# Exercise aim:
Check the records below for the word "mhalf" and state how many lines contain it, replying with the number only.

# Stored data:
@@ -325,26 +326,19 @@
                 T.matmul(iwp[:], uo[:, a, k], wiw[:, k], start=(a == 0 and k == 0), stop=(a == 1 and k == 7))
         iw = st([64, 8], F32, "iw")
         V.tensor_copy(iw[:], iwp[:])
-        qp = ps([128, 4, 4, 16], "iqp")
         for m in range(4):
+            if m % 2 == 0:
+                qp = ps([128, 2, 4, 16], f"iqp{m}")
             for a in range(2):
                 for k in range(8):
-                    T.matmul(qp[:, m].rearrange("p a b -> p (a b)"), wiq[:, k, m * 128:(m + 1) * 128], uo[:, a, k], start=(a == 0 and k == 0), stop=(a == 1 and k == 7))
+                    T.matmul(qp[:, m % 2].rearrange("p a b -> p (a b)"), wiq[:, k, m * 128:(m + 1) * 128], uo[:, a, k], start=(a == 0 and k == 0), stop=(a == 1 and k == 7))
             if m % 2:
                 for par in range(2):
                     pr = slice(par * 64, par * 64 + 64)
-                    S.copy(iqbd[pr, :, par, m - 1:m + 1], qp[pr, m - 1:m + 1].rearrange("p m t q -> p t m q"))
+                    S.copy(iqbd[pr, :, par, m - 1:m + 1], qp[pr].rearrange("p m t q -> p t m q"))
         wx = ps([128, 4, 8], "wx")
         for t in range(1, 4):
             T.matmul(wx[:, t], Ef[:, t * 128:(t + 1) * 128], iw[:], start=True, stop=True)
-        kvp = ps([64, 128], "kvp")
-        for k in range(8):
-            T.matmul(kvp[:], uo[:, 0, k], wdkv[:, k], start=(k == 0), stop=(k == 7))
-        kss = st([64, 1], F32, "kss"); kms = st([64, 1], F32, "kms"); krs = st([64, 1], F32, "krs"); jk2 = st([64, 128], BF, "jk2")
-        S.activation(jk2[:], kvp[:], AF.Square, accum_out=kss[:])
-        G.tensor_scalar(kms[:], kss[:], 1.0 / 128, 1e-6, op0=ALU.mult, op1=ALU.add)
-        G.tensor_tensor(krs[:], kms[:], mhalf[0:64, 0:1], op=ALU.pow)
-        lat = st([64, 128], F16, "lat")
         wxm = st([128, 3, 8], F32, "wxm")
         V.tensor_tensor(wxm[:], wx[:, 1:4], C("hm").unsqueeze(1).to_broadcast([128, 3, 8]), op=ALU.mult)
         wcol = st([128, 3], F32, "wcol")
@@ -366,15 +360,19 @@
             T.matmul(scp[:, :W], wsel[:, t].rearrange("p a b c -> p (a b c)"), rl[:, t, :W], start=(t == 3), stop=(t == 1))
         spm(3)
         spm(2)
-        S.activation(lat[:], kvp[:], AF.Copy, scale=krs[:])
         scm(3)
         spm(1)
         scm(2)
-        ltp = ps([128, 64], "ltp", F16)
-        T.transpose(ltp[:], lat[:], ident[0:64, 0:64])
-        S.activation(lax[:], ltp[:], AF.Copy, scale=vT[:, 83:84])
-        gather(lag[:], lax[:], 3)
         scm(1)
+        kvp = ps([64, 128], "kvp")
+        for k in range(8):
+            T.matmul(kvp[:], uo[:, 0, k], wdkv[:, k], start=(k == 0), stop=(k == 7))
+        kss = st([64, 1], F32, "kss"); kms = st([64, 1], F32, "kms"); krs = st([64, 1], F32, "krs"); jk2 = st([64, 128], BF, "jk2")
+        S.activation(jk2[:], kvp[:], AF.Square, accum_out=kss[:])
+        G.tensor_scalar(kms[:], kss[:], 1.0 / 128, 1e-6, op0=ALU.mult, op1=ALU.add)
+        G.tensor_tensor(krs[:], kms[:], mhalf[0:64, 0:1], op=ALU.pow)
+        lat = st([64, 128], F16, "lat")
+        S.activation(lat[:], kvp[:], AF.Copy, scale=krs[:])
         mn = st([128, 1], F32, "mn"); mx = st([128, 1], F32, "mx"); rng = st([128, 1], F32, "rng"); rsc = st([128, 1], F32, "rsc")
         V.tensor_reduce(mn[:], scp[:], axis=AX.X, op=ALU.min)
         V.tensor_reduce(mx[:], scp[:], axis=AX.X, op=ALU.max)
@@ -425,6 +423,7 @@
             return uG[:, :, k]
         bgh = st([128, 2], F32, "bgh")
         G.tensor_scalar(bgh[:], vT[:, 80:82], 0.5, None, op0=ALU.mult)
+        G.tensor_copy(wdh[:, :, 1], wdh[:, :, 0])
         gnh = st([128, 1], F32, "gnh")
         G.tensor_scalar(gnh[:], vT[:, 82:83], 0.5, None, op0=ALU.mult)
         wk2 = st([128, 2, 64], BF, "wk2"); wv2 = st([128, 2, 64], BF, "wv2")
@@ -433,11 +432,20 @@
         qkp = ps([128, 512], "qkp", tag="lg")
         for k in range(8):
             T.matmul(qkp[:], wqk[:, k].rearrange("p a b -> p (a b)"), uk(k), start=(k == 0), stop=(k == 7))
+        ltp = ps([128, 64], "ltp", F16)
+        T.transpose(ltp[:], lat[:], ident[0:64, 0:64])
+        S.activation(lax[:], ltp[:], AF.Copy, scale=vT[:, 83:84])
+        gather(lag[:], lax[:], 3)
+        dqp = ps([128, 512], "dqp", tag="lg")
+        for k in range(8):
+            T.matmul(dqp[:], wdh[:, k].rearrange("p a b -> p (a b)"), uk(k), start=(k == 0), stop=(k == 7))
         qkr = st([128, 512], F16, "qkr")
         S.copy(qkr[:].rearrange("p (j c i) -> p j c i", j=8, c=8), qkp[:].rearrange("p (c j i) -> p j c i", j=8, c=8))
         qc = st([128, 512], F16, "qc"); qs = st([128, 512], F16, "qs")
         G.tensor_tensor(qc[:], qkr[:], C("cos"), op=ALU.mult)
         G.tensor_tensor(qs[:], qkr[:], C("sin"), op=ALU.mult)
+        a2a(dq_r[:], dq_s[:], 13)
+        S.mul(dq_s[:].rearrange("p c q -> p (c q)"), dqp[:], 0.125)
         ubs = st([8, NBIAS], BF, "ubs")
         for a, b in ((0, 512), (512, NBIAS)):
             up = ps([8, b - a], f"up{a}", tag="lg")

# Response:
2